BEGIN Given information

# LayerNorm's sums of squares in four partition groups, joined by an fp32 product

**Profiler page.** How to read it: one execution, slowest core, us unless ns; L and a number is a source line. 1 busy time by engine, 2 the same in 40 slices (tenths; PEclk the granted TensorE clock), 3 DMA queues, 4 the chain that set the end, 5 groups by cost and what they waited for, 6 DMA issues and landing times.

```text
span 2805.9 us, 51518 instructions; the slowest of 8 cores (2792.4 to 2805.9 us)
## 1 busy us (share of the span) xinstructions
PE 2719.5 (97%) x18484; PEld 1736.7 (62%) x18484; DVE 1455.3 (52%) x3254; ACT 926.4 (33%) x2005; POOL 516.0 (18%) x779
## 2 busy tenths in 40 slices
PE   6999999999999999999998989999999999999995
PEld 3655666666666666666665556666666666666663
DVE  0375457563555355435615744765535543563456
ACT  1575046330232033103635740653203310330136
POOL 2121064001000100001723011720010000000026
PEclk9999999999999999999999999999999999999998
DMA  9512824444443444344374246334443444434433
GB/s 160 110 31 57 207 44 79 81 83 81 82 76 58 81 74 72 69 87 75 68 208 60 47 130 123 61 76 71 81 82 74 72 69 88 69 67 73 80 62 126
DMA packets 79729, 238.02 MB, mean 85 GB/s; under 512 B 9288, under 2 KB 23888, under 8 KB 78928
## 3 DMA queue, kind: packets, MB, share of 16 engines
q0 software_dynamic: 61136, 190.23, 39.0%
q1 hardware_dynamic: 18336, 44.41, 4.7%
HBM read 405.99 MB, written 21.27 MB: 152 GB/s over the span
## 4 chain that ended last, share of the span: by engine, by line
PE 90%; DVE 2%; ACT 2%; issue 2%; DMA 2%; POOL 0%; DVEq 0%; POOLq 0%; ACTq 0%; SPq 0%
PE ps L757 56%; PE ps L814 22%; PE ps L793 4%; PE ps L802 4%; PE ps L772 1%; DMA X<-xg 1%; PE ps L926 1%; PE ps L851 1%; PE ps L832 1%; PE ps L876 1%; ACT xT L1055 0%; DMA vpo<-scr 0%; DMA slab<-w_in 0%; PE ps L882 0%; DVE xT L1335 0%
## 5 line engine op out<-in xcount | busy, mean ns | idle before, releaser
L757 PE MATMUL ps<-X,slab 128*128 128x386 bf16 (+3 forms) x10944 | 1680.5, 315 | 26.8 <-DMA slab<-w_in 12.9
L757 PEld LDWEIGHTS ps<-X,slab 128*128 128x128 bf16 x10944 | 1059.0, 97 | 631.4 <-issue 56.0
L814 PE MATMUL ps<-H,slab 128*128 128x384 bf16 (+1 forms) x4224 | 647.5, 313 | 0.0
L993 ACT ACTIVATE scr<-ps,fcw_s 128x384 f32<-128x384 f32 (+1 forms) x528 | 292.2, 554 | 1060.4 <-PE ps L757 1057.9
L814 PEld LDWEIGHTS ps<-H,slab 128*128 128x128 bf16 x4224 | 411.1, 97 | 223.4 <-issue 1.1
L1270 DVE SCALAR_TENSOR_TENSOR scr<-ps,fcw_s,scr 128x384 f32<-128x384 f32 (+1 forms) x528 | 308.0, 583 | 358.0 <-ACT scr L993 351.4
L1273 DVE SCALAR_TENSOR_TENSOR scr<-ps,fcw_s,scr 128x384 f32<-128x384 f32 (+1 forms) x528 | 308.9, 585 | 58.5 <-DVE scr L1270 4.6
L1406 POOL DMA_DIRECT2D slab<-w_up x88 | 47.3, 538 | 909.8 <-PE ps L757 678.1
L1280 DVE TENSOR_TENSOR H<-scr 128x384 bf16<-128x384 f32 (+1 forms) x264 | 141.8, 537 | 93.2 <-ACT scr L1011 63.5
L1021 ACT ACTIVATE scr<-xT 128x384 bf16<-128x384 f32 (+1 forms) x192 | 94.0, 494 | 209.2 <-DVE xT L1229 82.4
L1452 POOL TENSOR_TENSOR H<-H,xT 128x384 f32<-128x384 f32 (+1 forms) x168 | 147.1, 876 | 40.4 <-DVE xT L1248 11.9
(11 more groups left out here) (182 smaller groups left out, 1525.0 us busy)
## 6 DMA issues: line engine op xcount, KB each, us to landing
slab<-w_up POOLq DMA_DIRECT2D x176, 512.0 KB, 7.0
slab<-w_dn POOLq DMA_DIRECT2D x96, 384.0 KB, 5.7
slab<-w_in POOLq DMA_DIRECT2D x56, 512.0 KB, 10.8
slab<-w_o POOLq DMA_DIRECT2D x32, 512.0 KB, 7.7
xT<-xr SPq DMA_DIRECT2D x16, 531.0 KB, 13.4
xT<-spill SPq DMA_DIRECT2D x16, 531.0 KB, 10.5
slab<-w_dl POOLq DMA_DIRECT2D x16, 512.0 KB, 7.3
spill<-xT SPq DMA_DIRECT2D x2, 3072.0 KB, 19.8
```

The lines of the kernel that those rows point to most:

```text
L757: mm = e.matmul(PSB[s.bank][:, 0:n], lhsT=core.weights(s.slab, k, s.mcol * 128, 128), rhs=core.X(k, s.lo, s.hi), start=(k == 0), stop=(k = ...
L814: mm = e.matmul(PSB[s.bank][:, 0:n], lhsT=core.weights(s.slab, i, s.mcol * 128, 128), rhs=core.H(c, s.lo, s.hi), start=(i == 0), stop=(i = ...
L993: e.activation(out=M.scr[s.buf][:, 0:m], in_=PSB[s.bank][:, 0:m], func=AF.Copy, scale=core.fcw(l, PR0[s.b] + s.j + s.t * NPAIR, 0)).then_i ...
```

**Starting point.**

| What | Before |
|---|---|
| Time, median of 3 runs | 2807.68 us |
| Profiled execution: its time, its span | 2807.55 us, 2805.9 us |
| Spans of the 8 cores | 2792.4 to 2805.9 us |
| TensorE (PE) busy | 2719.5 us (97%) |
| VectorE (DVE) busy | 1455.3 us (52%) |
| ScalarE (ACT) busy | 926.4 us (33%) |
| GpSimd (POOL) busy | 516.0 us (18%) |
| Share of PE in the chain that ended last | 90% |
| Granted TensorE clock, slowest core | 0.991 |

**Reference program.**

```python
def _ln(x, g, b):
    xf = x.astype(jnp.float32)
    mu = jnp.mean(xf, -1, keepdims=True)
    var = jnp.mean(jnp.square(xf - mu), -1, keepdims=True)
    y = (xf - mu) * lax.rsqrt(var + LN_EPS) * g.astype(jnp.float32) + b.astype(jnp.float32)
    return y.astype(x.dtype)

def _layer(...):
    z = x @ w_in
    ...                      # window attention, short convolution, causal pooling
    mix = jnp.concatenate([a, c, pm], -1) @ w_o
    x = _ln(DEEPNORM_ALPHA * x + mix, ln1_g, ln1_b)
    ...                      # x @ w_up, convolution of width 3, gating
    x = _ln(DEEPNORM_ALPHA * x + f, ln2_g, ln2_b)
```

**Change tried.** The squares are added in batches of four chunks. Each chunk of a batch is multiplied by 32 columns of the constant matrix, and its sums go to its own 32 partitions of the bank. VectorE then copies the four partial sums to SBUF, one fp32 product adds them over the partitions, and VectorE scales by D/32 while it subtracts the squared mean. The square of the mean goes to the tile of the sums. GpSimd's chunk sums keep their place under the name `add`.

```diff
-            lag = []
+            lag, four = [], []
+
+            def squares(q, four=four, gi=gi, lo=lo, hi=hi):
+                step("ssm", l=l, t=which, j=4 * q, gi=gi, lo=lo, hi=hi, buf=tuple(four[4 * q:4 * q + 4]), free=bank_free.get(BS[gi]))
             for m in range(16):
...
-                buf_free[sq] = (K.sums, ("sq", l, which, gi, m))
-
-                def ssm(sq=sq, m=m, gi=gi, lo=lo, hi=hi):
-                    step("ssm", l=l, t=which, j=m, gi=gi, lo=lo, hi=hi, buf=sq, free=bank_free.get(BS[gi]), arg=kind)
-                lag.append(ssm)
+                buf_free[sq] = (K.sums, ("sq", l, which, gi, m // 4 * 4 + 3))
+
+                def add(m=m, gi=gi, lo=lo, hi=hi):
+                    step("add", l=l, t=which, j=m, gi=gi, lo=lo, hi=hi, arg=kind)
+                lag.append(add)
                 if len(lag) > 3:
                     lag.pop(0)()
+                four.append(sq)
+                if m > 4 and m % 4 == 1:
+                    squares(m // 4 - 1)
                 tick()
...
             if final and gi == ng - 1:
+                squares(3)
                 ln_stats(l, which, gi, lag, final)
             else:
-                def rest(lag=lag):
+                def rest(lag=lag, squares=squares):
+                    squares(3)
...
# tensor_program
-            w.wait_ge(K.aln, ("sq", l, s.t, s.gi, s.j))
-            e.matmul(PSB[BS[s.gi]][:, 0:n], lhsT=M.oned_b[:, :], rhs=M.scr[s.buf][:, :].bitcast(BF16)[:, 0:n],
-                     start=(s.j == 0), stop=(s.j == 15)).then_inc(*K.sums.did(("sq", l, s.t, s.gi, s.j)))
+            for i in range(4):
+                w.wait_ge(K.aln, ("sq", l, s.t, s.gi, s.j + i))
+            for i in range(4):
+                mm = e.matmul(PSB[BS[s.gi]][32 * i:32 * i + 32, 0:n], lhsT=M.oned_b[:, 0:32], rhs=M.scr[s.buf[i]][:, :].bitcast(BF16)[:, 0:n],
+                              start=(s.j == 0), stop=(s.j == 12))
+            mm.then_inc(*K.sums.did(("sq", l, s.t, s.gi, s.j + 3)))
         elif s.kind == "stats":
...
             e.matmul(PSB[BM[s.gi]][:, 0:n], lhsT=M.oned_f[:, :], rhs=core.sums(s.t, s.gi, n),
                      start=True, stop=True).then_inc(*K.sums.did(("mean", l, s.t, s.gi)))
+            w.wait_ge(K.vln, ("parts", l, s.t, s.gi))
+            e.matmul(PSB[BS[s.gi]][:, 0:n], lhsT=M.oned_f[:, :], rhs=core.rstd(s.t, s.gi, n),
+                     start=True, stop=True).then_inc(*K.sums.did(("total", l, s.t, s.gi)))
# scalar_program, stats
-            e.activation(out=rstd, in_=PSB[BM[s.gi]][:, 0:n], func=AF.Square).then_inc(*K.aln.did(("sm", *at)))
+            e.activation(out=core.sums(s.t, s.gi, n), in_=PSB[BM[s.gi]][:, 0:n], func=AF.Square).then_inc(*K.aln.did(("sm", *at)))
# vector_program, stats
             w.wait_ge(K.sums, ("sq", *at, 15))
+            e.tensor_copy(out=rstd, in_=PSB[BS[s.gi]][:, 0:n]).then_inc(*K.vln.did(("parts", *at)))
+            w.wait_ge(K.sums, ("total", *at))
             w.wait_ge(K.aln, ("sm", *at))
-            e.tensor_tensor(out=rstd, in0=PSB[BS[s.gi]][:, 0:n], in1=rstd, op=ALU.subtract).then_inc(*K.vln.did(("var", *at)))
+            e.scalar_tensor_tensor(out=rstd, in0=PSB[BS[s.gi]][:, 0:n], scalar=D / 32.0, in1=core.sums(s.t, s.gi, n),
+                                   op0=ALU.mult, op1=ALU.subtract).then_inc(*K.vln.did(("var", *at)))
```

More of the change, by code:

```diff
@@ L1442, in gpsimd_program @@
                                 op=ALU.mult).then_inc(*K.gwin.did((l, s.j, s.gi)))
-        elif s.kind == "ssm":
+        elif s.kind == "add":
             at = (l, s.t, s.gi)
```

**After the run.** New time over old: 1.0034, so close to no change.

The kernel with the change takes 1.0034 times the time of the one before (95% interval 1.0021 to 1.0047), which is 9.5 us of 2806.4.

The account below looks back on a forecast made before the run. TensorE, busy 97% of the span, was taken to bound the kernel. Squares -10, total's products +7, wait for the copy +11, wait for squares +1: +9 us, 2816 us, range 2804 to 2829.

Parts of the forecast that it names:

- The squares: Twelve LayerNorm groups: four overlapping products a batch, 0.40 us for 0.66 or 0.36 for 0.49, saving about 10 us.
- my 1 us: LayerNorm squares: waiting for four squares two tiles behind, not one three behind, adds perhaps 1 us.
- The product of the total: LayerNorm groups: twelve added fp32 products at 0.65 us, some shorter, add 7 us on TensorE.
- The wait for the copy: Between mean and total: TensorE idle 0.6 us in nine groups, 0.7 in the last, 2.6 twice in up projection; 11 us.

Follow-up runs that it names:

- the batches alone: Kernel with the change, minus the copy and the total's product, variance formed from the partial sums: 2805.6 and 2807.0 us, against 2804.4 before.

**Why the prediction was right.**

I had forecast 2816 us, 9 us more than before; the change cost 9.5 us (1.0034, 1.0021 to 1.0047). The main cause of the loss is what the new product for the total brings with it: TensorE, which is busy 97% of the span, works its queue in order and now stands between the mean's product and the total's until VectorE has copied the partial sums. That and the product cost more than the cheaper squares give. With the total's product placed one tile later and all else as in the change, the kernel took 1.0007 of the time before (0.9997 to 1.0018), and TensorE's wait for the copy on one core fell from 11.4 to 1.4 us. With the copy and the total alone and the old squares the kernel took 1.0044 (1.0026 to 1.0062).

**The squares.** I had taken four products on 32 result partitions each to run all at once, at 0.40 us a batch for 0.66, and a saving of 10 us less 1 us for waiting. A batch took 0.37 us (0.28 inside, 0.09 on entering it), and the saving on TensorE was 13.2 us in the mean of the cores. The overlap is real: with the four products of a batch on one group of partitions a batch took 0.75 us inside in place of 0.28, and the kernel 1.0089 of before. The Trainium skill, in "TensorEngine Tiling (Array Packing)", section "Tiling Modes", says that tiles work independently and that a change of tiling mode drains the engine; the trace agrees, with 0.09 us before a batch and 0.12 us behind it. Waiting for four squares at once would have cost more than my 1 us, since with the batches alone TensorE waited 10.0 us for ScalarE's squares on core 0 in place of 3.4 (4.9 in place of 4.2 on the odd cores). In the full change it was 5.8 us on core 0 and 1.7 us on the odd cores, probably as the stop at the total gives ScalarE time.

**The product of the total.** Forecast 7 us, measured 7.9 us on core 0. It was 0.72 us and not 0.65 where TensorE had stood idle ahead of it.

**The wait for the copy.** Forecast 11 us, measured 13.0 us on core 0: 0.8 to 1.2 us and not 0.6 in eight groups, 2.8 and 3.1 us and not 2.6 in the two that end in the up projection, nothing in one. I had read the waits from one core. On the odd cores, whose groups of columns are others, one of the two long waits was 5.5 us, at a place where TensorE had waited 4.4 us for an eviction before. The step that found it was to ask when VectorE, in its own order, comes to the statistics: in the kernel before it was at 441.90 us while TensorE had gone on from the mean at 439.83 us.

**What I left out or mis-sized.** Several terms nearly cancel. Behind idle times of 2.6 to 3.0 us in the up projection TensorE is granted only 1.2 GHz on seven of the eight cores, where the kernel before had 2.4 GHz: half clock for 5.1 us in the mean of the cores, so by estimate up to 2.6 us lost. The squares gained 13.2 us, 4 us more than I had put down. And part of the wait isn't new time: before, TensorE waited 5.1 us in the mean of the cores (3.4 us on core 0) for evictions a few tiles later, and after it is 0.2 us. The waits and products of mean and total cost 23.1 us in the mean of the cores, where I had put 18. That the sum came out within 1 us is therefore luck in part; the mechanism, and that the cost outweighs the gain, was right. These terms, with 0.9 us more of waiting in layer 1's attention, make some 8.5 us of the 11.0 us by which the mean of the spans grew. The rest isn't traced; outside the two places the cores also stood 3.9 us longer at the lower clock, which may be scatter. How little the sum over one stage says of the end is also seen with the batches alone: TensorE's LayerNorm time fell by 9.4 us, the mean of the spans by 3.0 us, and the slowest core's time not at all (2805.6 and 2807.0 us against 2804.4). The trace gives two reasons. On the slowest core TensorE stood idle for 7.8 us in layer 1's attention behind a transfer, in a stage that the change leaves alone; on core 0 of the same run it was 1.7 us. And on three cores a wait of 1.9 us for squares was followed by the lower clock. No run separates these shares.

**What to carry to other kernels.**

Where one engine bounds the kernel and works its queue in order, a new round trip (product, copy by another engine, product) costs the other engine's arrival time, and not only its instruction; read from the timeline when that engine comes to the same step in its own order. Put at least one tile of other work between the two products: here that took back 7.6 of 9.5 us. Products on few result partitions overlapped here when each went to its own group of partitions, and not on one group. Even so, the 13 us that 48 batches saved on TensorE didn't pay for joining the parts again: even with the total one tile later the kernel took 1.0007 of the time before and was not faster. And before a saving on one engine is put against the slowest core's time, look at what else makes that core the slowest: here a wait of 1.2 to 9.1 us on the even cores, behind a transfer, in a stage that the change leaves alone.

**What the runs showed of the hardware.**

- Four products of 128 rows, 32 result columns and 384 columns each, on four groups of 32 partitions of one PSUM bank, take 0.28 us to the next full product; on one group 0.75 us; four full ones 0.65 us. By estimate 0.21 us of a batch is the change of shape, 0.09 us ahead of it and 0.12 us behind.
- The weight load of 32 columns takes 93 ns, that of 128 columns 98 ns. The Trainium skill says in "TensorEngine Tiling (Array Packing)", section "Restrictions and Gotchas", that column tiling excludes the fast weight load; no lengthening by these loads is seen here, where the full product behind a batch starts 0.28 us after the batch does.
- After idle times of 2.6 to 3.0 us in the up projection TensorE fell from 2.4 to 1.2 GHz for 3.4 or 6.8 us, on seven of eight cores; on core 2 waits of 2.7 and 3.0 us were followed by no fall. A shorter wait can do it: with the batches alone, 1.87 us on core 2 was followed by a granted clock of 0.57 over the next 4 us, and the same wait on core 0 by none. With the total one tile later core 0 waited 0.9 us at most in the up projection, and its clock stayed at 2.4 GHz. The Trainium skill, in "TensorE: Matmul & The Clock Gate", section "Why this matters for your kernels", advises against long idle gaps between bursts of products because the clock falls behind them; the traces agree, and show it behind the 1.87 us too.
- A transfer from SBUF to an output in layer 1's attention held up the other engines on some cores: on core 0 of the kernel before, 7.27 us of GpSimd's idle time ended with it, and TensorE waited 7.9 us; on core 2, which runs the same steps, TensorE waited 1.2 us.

END Given information

◆ **Exercise description**: Locate the word "True" in the records above, and return each line that has it.

◆ **Response to this exercise**:
    mu = jnp.mean(xf, -1, keepdims=True)
    var = jnp.mean(jnp.square(xf - mu), -1, keepdims=True)
                      start=True, stop=True).then_inc(*K.sums.did(("mean", l, s.t, s.gi)))
+                     start=True, stop=True).then_inc(*K.sums.did(("total", l, s.t, s.gi)))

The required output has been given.